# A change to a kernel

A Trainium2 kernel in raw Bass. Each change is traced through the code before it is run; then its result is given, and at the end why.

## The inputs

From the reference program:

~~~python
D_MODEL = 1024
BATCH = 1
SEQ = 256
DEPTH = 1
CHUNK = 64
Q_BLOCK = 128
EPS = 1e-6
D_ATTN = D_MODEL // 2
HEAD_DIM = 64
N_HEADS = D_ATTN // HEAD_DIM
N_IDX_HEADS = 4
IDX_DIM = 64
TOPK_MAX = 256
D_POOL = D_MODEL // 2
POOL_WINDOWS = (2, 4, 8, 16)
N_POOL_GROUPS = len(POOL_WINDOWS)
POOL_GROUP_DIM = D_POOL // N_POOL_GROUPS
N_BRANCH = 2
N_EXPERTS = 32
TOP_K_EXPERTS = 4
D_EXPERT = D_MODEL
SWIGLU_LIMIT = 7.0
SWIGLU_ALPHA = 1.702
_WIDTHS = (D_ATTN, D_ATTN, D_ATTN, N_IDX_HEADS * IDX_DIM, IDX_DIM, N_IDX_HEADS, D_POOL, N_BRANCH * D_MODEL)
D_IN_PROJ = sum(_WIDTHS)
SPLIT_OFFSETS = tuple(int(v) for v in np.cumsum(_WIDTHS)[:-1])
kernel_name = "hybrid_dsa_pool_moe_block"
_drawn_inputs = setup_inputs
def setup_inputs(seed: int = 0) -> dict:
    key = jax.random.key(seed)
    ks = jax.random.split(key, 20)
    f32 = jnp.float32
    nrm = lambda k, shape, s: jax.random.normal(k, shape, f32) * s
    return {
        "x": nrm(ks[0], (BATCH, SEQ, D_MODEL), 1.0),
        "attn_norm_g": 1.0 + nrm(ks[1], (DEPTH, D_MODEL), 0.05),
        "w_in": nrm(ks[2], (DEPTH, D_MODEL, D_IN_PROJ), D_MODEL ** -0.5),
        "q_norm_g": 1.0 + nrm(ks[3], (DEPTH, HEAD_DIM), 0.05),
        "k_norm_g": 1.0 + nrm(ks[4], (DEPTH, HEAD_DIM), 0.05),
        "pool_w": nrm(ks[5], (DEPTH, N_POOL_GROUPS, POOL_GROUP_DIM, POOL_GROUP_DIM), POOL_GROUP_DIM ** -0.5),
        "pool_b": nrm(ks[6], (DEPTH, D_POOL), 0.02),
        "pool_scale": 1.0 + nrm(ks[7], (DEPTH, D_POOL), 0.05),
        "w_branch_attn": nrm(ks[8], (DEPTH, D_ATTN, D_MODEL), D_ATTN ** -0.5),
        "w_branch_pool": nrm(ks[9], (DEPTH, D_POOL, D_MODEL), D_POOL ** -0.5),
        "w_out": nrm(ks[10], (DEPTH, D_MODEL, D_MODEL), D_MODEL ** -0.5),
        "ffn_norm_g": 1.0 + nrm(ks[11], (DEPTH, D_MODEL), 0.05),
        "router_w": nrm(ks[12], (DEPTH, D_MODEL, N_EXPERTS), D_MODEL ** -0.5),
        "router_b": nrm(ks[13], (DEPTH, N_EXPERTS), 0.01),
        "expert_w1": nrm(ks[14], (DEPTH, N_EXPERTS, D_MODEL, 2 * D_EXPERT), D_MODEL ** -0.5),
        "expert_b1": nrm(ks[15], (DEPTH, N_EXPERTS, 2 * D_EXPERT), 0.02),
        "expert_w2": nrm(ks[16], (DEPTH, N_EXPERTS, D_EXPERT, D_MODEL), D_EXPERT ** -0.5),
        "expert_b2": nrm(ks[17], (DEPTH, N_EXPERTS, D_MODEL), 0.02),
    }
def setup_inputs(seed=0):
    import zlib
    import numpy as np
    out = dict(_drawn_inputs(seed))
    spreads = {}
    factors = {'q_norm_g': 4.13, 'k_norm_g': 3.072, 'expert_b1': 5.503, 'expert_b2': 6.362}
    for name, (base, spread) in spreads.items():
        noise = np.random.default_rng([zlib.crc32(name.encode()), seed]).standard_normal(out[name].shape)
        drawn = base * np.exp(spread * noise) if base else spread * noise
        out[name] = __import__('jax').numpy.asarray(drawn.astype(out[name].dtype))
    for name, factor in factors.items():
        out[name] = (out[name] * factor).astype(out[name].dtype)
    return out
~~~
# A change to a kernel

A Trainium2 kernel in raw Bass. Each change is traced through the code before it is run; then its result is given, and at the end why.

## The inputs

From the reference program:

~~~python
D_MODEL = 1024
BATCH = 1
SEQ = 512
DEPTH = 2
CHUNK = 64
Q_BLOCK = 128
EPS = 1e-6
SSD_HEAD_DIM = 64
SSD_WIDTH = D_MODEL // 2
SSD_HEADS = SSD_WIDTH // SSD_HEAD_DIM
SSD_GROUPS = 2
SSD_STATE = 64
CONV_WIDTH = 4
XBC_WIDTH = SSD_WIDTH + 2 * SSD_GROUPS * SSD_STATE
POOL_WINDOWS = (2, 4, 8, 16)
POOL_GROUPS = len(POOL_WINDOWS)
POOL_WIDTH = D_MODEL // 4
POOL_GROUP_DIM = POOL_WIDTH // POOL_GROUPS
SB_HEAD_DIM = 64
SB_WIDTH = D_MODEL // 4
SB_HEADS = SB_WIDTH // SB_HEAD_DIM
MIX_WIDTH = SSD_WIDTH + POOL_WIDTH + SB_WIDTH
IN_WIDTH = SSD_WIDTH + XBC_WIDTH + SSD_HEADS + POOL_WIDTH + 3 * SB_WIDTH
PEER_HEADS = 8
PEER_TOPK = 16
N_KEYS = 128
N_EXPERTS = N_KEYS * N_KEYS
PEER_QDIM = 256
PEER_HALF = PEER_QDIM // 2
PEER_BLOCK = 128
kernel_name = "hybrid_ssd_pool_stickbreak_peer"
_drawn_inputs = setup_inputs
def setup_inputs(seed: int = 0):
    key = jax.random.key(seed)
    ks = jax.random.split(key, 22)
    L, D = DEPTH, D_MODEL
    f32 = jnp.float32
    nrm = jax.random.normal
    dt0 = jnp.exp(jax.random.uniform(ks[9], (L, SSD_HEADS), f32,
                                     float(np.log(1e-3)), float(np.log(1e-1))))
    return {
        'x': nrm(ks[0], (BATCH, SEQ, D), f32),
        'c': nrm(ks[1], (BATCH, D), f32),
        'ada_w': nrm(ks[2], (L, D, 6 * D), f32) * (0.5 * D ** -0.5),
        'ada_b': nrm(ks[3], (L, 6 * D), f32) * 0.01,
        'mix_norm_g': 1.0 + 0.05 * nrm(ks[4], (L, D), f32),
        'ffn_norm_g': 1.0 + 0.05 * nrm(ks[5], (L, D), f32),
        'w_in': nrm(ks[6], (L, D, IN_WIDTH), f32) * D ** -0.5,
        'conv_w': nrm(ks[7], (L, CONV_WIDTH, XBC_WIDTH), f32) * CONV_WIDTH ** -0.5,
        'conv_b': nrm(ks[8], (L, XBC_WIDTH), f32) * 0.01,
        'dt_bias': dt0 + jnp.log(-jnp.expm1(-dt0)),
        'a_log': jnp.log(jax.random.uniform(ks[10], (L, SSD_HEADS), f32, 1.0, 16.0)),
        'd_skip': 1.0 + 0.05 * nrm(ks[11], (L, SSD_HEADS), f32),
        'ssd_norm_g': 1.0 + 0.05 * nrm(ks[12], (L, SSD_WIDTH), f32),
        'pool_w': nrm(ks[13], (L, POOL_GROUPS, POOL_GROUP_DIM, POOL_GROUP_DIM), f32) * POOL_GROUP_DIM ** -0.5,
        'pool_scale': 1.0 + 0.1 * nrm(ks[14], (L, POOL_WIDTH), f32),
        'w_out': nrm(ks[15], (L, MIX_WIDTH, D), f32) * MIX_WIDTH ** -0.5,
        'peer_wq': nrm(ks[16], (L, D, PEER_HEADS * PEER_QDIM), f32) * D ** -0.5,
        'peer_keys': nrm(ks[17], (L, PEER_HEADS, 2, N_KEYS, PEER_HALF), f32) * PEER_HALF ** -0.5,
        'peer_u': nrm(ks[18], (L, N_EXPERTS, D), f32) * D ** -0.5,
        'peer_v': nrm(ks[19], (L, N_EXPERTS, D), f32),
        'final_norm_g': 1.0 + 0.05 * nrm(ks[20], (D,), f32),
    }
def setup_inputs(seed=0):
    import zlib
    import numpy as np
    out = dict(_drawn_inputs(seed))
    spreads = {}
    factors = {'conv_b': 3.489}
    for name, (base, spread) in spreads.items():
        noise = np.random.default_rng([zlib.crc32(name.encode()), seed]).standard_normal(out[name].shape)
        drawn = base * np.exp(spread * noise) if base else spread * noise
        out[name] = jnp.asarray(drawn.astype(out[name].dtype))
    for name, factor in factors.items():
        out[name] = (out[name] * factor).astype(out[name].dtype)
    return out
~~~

• • • • • • •

:: Exercise aim ::
Starting at the first line of the data above, retype each line exactly until you reach the line containing "SWIGLU_ALPHA = 1.702", and include that line too.

:: Final answer ::
# A change to a kernel

A Trainium2 kernel in raw Bass. Each change is traced through the code before it is run; then its result is given, and at the end why.

## The inputs

From the reference program:

~~~python
D_MODEL = 1024
BATCH = 1
SEQ = 256
DEPTH = 1
CHUNK = 64
Q_BLOCK = 128
EPS = 1e-6
D_ATTN = D_MODEL // 2
HEAD_DIM = 64
N_HEADS = D_ATTN // HEAD_DIM
N_IDX_HEADS = 4
IDX_DIM = 64
TOPK_MAX = 256
D_POOL = D_MODEL // 2
POOL_WINDOWS = (2, 4, 8, 16)
N_POOL_GROUPS = len(POOL_WINDOWS)
POOL_GROUP_DIM = D_POOL // N_POOL_GROUPS
N_BRANCH = 2
N_EXPERTS = 32
TOP_K_EXPERTS = 4
D_EXPERT = D_MODEL
SWIGLU_LIMIT = 7.0
SWIGLU_ALPHA = 1.702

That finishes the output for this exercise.